• _WHAT TO PRODUCE_: Only the lines below starting at the one containing "for x in src])" and ending at the one containing "w) / 1.2, 14)" belong in the answer, each copied exactly.

• _LISTED ENTRIES_:
● ● ●
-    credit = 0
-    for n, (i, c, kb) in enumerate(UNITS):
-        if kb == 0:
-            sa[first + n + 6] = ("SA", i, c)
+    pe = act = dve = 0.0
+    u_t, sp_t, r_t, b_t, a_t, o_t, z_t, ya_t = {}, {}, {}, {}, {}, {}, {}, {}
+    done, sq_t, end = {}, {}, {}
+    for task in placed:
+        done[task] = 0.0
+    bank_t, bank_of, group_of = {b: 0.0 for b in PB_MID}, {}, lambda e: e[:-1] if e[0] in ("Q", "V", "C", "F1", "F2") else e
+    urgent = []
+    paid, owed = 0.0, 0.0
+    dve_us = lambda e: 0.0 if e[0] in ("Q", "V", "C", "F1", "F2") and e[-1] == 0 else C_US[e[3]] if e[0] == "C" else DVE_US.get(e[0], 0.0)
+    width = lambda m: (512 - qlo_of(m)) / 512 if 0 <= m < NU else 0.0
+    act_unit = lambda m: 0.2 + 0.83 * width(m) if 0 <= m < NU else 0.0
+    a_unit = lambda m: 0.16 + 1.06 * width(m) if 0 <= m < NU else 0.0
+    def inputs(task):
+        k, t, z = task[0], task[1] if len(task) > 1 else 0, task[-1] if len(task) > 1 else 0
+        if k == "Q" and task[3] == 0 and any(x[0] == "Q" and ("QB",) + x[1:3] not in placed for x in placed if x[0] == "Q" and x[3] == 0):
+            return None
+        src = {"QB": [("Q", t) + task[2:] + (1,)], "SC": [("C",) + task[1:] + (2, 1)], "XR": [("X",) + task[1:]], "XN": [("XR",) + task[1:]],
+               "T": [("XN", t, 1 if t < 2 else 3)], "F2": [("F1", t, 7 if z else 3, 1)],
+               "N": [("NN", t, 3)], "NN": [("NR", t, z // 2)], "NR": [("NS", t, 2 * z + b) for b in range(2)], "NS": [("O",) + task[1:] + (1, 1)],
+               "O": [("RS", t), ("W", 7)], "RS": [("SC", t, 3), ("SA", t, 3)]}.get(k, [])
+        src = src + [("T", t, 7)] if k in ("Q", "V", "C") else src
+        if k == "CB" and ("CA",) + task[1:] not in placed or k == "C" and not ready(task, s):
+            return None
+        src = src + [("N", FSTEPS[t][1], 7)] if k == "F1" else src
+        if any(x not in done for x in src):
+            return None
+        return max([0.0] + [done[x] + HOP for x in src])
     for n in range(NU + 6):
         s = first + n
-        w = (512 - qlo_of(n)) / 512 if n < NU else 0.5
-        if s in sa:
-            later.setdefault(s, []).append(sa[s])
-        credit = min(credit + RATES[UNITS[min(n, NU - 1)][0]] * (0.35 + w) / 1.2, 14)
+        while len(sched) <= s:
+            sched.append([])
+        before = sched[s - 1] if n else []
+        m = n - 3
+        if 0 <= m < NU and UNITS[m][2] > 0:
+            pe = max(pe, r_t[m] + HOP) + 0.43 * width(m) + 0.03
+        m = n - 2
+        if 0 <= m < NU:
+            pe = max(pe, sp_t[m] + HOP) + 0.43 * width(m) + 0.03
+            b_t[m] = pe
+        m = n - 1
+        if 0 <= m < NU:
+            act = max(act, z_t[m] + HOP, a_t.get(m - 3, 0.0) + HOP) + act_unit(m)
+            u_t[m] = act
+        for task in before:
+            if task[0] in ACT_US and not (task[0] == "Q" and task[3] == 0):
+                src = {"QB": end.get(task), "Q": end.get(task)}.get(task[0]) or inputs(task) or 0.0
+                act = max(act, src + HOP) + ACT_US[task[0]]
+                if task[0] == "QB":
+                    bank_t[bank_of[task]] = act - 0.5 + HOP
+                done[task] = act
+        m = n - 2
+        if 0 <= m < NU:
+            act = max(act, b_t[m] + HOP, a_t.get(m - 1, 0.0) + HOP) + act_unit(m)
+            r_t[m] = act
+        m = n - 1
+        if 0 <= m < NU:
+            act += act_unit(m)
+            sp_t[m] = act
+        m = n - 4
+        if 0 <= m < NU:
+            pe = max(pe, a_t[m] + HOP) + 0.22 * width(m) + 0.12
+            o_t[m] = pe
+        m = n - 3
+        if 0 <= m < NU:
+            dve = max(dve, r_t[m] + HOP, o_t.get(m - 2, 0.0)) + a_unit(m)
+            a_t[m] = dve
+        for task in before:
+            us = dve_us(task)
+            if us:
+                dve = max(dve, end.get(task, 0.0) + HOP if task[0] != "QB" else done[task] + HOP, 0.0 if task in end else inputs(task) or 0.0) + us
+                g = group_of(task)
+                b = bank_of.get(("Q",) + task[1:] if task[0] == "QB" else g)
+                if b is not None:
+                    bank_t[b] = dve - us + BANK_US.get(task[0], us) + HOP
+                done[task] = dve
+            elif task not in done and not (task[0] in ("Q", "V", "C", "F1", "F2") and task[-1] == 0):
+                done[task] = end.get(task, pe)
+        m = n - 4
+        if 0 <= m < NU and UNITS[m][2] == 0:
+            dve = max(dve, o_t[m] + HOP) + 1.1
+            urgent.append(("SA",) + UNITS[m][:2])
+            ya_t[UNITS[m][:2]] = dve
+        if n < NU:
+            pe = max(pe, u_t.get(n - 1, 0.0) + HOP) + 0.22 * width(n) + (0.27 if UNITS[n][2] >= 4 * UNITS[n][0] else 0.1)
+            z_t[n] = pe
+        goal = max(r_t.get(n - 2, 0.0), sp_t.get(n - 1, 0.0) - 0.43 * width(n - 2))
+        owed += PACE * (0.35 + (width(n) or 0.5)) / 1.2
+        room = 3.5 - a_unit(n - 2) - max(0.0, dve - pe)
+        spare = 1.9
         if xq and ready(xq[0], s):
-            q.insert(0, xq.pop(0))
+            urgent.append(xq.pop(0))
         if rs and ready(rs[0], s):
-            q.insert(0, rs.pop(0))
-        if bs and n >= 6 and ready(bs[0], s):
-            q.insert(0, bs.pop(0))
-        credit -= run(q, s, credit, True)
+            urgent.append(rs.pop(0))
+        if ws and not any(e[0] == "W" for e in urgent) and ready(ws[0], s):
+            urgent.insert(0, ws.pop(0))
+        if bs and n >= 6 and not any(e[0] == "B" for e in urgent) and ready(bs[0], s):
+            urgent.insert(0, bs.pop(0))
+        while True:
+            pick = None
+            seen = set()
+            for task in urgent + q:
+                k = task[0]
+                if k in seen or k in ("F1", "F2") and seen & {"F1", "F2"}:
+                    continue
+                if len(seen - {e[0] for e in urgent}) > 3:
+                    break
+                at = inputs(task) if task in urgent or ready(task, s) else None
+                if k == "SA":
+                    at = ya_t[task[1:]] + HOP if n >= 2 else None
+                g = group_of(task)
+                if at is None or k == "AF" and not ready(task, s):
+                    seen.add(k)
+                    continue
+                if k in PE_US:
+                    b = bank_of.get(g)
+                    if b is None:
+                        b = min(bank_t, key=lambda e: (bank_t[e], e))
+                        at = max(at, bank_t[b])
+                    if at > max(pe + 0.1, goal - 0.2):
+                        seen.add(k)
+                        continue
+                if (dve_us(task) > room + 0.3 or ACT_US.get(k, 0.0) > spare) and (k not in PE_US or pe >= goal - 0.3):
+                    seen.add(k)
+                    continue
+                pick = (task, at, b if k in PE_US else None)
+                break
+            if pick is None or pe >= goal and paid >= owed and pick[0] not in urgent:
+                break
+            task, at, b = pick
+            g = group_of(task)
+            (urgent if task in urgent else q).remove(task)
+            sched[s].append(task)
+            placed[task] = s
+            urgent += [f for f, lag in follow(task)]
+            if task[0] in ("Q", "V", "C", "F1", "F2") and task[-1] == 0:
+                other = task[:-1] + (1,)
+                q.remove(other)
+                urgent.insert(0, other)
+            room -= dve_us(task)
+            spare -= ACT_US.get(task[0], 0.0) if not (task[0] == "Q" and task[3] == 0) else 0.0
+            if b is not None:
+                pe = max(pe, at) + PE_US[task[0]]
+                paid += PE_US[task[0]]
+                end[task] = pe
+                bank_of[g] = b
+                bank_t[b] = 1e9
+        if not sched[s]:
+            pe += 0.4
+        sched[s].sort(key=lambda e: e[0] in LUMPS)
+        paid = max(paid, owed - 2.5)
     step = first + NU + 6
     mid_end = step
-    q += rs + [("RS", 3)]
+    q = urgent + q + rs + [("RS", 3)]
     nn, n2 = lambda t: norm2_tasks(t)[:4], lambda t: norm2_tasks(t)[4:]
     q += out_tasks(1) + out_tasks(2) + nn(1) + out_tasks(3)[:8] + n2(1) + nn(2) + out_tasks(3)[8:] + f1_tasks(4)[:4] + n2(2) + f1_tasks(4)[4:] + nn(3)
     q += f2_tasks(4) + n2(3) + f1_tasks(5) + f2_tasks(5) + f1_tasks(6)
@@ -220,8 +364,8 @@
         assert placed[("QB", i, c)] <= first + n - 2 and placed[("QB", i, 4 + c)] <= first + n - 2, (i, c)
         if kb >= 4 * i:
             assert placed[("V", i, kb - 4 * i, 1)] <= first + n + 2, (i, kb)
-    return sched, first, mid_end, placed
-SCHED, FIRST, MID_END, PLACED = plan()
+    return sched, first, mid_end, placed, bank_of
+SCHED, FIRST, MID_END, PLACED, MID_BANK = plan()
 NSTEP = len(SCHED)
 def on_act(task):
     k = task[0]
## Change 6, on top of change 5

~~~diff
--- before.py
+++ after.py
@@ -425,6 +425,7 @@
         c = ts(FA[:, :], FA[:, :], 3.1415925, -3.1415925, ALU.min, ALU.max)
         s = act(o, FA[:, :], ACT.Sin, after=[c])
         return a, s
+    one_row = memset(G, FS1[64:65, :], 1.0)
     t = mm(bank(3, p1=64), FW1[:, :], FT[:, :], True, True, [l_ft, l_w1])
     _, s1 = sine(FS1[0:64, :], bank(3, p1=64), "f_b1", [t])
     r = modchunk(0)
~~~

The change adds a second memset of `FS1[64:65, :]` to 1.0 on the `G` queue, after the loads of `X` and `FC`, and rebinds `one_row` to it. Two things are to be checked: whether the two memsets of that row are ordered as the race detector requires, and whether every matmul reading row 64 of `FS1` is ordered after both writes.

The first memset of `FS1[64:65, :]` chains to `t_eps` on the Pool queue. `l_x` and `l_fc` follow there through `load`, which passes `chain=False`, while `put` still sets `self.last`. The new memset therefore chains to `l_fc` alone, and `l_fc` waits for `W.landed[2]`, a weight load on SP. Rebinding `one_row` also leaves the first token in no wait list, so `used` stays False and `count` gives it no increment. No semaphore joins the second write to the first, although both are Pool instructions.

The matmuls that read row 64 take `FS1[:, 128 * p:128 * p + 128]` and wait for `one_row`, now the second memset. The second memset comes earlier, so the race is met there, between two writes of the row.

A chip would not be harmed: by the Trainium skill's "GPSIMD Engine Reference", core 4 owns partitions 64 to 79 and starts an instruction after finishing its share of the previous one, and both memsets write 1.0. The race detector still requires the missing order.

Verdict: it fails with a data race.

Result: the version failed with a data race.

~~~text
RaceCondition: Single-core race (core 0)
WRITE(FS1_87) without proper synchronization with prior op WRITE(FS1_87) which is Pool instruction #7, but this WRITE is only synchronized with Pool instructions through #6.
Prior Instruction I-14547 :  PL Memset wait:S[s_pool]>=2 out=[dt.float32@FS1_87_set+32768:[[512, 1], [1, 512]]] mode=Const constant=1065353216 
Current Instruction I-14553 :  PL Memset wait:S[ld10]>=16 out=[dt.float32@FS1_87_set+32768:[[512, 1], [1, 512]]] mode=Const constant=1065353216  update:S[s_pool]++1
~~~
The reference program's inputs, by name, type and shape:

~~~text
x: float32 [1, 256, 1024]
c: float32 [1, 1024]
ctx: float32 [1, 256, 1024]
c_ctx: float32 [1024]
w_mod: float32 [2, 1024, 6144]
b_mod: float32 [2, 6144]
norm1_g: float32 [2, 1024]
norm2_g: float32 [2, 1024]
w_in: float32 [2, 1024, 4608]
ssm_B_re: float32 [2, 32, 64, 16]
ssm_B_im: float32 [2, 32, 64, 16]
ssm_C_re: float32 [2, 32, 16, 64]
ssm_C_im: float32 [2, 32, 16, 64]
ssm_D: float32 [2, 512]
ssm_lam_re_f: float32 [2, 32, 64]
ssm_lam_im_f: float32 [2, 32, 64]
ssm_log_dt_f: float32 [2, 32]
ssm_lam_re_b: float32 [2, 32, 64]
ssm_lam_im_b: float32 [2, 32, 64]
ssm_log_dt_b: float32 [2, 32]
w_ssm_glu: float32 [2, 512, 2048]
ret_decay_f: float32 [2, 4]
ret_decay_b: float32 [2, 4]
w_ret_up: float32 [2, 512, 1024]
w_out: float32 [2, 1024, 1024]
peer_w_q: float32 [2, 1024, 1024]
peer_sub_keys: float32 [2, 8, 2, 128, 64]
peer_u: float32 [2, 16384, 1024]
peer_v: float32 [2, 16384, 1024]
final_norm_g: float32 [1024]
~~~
● ● ●
• _EXERCISE RESPONSE_:
+        return max([0.0] + [done[x] + HOP for x in src])
     for n in range(NU + 6):
         s = first + n
-        w = (512 - qlo_of(n)) / 512 if n < NU else 0.5
-        if s in sa:
-            later.setdefault(s, []).append(sa[s])
-        credit = min(credit + RATES[UNITS[min(n, NU - 1)][0]] * (0.35 + w) / 1.2, 14)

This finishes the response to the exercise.